## YOUR TASK
Search the data below for the word "banks" and report how many lines contain it, with no added words.

## SUPPLIED RECORDS
══════════

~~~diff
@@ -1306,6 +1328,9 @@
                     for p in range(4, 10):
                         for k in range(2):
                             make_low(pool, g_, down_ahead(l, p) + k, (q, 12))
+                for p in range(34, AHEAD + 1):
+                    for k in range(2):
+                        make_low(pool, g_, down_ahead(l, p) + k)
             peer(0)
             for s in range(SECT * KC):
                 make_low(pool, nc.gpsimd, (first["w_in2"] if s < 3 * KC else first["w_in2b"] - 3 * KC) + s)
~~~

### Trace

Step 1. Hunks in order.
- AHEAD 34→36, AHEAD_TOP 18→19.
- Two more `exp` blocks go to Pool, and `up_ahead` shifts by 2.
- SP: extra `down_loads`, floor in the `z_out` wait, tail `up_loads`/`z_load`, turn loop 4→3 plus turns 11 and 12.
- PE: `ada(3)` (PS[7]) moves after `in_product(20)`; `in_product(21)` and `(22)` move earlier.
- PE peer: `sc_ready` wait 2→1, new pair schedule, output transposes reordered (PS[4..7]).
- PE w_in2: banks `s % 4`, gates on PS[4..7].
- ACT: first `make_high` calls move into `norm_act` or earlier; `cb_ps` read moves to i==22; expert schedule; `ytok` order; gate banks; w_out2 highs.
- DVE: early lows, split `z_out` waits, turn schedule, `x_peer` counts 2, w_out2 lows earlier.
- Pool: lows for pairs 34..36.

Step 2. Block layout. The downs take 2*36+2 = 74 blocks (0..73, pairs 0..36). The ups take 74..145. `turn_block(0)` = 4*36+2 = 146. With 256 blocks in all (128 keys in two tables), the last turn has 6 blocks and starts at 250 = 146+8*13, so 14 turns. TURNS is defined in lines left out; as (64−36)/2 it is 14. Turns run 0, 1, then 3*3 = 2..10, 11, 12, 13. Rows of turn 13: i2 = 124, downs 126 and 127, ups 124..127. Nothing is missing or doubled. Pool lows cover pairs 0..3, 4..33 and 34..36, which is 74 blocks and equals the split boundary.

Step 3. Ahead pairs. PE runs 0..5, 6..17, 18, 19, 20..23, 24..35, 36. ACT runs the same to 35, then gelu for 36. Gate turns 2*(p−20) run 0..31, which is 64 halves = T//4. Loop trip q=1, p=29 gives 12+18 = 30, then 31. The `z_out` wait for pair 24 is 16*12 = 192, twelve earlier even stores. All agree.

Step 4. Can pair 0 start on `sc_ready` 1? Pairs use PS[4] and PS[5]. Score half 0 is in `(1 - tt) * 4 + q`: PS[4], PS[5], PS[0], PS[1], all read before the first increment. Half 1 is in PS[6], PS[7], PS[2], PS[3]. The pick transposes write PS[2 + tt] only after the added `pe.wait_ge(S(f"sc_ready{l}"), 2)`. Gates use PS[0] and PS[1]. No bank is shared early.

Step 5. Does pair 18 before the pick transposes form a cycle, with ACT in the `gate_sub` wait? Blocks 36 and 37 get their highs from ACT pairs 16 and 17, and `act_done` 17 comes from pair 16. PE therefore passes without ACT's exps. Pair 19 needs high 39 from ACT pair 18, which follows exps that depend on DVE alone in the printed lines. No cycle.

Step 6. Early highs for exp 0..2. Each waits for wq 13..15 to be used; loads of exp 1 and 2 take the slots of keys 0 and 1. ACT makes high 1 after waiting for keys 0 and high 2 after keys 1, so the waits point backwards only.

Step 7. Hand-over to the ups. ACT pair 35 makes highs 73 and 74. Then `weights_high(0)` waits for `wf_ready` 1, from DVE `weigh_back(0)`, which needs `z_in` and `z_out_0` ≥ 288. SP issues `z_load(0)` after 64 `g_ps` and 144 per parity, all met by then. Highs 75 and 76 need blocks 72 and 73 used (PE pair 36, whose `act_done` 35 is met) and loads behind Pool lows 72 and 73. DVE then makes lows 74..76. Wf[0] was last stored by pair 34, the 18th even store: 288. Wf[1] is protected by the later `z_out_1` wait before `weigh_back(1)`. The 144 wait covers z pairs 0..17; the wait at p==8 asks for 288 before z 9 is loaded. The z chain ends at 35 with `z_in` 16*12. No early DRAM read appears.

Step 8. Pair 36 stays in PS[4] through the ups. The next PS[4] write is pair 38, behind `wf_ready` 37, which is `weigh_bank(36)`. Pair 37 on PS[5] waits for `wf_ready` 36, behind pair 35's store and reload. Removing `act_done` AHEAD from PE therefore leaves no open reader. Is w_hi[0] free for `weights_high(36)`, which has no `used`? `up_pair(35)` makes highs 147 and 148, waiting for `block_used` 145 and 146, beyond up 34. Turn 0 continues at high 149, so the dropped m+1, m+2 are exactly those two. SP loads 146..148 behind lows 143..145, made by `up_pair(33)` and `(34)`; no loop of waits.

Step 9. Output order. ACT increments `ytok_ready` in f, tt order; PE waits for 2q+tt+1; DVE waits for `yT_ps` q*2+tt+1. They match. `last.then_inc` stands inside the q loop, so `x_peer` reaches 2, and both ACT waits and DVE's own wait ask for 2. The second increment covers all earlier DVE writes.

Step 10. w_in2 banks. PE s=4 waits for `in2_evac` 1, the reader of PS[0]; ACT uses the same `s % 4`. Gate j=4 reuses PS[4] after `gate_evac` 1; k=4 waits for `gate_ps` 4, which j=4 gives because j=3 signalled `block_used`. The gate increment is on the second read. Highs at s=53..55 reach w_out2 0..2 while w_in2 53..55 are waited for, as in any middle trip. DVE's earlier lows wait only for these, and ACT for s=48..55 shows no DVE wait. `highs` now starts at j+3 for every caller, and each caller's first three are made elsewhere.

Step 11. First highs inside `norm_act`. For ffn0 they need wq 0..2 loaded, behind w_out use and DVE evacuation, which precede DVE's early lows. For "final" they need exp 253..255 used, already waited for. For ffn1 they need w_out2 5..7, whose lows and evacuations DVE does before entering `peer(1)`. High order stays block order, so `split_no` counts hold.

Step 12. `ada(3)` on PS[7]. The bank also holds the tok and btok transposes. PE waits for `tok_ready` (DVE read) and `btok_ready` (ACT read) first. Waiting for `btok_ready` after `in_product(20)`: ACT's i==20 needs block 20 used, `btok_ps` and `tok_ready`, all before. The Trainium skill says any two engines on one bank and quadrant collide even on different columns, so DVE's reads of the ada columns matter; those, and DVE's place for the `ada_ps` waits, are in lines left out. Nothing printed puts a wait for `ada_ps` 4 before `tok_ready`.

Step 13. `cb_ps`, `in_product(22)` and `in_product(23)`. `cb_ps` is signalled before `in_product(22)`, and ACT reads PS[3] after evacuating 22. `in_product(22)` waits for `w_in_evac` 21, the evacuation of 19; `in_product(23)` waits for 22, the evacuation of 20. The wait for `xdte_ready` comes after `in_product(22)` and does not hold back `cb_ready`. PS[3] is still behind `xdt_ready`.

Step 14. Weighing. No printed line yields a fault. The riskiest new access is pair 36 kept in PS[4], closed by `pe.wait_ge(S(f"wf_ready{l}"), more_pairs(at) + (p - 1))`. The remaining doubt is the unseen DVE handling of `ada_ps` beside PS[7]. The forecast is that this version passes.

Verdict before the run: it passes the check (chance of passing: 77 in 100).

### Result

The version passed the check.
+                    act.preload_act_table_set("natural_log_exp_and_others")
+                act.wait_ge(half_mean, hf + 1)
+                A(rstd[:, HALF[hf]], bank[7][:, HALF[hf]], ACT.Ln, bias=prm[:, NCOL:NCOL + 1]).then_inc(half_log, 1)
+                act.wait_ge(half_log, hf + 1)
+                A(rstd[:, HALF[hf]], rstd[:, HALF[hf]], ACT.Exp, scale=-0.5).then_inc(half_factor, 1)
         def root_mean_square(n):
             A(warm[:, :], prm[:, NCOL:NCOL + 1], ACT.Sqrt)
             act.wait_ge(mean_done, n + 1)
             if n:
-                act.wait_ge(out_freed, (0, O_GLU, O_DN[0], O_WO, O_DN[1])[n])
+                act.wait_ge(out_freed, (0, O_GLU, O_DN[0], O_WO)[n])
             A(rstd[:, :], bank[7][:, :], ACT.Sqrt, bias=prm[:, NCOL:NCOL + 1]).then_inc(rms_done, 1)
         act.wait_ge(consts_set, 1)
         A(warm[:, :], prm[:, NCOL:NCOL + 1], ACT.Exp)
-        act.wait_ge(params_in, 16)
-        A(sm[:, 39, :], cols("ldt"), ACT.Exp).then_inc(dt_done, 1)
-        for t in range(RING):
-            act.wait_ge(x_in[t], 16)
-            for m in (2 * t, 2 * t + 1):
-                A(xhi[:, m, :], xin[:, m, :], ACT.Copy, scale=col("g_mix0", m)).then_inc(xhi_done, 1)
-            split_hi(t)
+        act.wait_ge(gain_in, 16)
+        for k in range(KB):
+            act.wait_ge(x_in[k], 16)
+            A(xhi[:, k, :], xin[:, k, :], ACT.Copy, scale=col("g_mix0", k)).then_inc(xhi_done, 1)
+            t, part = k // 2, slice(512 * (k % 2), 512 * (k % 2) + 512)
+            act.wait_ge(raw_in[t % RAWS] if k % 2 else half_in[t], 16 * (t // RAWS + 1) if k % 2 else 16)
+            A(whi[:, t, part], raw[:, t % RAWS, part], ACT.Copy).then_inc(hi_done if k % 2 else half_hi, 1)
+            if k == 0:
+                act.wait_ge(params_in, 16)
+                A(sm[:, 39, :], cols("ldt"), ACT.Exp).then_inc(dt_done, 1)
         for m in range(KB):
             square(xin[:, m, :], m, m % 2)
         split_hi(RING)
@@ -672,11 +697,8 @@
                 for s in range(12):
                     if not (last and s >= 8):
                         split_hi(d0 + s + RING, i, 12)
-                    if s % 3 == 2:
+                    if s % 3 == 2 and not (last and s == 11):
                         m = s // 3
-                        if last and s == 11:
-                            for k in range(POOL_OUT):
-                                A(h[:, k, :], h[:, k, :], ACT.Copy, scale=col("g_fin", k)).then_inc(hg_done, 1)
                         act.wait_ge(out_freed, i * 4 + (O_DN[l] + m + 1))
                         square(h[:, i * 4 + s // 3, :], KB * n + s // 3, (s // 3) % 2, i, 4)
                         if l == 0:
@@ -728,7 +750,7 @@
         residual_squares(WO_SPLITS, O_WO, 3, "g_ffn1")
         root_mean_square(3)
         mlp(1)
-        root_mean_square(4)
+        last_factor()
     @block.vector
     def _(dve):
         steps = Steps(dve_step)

══════════

## RESPONSE BELOW
3